--- Exercise material ---

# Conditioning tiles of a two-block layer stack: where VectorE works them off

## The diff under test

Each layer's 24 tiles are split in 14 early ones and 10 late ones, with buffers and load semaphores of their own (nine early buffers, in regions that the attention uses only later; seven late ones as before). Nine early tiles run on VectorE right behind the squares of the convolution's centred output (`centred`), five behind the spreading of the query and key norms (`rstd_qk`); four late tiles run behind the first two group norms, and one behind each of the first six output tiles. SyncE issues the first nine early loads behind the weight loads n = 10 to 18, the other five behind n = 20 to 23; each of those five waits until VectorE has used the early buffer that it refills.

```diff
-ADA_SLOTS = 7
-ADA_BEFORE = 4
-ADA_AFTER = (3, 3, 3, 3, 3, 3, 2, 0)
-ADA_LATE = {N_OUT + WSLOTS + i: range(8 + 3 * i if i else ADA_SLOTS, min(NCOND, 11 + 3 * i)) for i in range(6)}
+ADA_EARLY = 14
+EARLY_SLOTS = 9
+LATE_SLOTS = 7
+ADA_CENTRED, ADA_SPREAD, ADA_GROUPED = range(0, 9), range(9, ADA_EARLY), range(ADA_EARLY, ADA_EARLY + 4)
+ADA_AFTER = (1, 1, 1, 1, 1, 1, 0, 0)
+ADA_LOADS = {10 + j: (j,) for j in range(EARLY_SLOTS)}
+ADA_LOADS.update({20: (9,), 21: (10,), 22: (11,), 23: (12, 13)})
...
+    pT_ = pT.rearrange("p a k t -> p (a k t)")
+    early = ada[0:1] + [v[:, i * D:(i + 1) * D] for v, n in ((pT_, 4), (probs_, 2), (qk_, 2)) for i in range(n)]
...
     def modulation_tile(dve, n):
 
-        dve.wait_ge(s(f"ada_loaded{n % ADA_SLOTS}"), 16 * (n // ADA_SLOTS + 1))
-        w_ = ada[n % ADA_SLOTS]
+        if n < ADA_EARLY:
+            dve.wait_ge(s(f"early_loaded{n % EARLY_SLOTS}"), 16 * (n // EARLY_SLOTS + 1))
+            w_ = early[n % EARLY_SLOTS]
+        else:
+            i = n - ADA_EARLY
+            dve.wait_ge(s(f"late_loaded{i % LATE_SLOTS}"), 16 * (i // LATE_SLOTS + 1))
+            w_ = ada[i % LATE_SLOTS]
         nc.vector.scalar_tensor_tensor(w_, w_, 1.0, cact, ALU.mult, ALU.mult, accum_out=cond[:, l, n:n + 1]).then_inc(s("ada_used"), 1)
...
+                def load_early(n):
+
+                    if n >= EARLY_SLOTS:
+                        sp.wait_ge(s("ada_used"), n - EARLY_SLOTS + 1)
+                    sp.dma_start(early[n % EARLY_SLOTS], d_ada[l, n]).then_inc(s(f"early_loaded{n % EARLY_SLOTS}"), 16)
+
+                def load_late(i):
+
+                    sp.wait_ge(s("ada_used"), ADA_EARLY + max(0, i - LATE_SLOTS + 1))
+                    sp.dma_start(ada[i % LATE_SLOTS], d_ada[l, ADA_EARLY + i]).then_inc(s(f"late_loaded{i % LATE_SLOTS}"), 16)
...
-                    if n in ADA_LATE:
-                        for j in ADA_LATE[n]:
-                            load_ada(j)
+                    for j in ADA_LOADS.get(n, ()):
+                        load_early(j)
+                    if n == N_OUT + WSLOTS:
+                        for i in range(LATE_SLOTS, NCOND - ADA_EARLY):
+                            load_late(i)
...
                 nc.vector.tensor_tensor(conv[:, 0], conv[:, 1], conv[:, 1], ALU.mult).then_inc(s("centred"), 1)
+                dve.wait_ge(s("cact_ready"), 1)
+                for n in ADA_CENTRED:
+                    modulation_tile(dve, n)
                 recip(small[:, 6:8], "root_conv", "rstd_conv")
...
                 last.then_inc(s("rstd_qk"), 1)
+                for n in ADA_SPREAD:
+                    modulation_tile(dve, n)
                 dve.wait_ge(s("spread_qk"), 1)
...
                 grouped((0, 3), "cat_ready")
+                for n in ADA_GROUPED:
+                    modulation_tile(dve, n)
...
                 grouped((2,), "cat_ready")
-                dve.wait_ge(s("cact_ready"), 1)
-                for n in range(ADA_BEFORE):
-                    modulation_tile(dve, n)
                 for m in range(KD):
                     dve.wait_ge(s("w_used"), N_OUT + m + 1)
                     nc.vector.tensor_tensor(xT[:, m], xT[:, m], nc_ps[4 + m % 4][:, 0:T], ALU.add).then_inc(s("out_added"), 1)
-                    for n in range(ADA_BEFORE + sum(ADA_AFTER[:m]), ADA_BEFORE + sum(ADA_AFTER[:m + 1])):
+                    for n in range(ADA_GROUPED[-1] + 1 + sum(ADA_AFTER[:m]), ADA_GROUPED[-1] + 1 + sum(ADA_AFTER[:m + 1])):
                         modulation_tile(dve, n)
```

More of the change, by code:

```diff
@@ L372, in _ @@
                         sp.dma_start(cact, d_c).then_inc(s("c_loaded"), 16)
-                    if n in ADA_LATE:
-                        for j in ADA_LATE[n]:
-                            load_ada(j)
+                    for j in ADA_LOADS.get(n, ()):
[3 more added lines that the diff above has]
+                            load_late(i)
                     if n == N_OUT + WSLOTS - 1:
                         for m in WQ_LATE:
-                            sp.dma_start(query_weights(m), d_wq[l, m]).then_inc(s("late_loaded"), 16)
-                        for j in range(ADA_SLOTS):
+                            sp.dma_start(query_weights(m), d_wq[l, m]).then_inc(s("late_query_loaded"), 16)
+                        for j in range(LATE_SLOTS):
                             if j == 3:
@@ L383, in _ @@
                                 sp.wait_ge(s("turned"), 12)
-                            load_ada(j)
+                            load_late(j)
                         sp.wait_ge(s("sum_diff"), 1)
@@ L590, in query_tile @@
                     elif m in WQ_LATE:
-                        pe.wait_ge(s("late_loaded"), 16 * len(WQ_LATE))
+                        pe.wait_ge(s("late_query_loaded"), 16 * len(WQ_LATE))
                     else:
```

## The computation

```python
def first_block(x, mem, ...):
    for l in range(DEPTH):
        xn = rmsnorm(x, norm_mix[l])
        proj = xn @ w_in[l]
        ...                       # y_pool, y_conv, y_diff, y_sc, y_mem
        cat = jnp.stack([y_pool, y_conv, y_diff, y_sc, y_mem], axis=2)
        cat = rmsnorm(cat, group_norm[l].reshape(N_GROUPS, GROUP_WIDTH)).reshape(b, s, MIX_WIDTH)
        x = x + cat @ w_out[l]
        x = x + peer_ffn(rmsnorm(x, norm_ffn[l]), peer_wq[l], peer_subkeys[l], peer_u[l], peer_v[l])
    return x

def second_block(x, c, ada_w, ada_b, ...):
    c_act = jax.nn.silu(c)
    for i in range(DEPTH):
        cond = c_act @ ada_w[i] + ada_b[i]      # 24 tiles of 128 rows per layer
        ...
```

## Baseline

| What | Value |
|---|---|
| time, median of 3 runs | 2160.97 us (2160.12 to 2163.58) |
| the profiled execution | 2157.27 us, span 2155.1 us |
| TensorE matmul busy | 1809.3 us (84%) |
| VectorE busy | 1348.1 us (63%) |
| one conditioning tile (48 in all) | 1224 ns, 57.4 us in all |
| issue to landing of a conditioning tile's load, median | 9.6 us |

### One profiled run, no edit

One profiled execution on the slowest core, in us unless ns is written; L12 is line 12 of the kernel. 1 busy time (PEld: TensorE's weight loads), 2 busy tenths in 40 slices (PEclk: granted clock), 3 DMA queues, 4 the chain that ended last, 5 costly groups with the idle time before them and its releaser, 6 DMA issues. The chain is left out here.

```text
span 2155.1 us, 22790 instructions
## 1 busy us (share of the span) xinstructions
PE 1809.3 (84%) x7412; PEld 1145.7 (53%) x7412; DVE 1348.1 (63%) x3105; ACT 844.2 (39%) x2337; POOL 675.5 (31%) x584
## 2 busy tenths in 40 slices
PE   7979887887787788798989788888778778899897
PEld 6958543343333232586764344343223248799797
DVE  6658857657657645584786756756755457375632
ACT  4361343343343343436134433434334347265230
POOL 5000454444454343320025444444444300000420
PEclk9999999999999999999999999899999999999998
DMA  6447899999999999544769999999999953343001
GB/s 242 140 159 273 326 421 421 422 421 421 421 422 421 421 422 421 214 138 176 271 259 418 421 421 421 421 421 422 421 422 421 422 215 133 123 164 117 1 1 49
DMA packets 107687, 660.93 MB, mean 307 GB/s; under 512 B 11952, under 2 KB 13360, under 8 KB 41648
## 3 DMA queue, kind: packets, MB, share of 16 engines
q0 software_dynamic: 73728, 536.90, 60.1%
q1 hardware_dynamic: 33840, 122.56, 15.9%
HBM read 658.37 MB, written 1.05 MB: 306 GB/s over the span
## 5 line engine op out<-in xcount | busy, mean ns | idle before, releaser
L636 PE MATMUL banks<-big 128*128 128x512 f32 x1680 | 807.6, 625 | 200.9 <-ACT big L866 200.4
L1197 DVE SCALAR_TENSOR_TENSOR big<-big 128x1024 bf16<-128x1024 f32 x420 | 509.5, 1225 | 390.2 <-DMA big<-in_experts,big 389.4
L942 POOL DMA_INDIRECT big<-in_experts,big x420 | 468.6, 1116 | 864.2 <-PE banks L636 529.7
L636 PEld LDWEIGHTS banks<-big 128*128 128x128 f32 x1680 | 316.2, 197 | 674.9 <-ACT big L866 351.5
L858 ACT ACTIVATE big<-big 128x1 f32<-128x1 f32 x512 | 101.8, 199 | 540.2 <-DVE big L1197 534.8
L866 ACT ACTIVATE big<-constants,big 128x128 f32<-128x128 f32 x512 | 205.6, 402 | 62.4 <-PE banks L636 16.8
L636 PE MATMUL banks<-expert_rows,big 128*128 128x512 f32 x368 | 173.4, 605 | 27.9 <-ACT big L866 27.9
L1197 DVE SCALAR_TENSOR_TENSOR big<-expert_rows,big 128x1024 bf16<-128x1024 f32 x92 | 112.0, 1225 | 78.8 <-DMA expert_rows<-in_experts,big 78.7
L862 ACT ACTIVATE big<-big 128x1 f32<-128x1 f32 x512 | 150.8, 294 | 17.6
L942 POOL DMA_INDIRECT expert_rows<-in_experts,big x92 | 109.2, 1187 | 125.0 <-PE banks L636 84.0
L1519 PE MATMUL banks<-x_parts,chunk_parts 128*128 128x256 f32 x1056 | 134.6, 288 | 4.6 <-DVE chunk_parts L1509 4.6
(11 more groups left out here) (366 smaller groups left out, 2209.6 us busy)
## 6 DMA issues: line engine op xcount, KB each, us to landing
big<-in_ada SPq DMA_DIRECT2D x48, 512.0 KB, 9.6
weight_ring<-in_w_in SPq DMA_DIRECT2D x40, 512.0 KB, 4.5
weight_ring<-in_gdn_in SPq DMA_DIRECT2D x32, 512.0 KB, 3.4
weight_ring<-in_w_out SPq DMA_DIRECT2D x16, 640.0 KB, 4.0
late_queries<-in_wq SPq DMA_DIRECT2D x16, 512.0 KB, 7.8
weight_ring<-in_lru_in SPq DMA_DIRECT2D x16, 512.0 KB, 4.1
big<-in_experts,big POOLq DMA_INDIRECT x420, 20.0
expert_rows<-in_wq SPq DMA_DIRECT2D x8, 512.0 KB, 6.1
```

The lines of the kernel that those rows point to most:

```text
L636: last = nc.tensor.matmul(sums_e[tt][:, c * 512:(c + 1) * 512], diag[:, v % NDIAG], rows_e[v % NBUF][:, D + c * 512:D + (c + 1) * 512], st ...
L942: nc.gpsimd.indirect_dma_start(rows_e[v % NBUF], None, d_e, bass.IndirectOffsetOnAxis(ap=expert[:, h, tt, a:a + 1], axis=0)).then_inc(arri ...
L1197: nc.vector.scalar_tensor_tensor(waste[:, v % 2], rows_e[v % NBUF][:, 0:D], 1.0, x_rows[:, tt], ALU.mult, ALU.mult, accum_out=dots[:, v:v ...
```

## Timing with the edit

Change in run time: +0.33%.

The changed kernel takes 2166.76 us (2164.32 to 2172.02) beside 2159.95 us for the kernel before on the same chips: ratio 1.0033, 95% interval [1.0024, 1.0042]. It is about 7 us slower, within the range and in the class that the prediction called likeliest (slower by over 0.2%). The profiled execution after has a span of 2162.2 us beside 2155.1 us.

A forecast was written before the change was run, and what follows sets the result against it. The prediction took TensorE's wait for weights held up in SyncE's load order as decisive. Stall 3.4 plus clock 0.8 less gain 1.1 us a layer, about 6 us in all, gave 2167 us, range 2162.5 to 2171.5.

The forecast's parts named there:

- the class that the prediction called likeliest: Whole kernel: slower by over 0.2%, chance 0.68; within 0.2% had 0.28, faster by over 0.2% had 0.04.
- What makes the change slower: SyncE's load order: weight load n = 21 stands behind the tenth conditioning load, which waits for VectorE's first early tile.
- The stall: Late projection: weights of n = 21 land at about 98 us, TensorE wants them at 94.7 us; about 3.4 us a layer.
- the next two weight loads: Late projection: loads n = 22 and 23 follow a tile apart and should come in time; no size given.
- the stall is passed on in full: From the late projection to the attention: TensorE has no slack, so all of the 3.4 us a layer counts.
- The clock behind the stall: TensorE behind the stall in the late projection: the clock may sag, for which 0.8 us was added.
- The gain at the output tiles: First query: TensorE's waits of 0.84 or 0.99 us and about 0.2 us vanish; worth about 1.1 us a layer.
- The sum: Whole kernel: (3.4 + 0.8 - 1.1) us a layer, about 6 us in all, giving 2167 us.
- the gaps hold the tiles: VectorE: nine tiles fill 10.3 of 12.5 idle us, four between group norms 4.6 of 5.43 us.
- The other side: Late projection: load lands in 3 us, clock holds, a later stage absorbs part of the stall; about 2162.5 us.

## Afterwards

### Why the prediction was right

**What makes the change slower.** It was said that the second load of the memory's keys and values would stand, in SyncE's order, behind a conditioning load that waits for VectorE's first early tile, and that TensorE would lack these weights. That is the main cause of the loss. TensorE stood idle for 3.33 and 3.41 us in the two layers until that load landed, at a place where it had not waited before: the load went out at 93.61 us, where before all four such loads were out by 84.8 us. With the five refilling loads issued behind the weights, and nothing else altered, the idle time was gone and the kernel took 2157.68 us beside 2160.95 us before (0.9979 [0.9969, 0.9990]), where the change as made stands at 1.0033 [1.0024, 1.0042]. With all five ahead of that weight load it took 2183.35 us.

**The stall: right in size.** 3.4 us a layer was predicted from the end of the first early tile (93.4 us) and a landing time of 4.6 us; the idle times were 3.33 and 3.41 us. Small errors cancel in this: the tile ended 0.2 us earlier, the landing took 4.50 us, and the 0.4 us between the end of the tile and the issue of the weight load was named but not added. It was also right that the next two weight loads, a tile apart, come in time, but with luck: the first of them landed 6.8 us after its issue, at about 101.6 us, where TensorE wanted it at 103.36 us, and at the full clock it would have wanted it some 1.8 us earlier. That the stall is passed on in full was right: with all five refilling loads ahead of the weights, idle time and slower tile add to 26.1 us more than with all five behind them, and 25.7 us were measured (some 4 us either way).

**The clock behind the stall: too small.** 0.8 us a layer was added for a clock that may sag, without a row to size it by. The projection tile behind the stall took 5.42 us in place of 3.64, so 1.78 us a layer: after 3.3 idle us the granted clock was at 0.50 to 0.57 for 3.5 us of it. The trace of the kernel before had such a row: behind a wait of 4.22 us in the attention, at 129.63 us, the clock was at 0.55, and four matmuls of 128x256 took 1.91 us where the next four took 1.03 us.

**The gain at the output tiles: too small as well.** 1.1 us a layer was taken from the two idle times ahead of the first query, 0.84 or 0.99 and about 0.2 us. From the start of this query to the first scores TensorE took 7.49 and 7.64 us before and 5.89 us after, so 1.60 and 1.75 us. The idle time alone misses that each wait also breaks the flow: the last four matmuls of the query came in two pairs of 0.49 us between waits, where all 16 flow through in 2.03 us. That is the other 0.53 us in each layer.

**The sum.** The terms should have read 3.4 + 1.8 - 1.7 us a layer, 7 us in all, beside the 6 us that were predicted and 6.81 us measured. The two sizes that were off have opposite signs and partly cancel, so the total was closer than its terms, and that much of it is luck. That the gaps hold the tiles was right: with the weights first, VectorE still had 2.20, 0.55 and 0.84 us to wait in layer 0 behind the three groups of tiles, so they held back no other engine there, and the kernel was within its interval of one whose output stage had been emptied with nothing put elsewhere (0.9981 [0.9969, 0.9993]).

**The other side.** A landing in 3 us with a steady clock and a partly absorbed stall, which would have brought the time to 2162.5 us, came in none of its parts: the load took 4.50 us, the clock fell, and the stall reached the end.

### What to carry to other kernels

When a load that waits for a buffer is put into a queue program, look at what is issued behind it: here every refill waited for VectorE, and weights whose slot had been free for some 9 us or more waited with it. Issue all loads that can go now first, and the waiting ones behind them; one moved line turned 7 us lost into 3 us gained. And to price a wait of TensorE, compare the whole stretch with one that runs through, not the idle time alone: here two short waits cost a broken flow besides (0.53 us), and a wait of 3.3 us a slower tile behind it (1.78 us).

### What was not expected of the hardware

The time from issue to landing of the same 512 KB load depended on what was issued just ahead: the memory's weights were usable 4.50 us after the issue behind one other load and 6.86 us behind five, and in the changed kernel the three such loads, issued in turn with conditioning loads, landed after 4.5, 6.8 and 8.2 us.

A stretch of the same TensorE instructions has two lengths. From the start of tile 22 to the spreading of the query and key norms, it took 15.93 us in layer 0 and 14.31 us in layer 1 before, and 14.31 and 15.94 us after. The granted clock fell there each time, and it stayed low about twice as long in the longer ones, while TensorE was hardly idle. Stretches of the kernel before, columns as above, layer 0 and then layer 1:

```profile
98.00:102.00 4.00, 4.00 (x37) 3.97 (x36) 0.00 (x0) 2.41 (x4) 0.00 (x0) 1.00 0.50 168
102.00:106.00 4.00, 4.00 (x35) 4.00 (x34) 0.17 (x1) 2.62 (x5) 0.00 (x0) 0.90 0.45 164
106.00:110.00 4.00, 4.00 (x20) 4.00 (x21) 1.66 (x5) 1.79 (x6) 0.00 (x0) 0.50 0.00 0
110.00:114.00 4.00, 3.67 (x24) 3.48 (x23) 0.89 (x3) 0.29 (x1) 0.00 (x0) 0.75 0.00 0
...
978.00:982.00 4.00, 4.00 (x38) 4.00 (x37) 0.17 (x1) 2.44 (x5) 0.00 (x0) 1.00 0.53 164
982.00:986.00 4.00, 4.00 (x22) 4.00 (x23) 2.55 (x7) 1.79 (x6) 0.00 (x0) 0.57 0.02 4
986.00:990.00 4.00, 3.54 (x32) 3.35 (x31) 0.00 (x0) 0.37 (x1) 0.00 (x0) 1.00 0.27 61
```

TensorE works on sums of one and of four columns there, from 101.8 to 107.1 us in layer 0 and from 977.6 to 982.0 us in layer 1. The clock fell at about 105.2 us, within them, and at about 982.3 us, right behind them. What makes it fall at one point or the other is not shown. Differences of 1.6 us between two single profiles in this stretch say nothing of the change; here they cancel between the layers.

---

● Requirement
When the entries above show the word "columns" in a line, copy that line out.

● Exercise output
A stretch of the same TensorE instructions has two lengths. From the start of tile 22 to the spreading of the query and key norms, it took 15.93 us in layer 0 and 14.31 us in layer 1 before, and 14.31 and 15.94 us after. The granted clock fell there each time, and it stayed low about twice as long in the longer ones, while TensorE was hardly idle. Stretches of the kernel before, columns as above, layer 0 and then layer 1:
TensorE works on sums of one and of four columns there, from 101.8 to 107.1 us in layer 0 and from 977.6 to 982.0 us in layer 1. The clock fell at about 105.2 us, within them, and at about 982.3 us, right behind them. What makes it fall at one point or the other is not shown. Differences of 1.6 us between two single profiles in this stretch say nothing of the change; here they cancel between the layers.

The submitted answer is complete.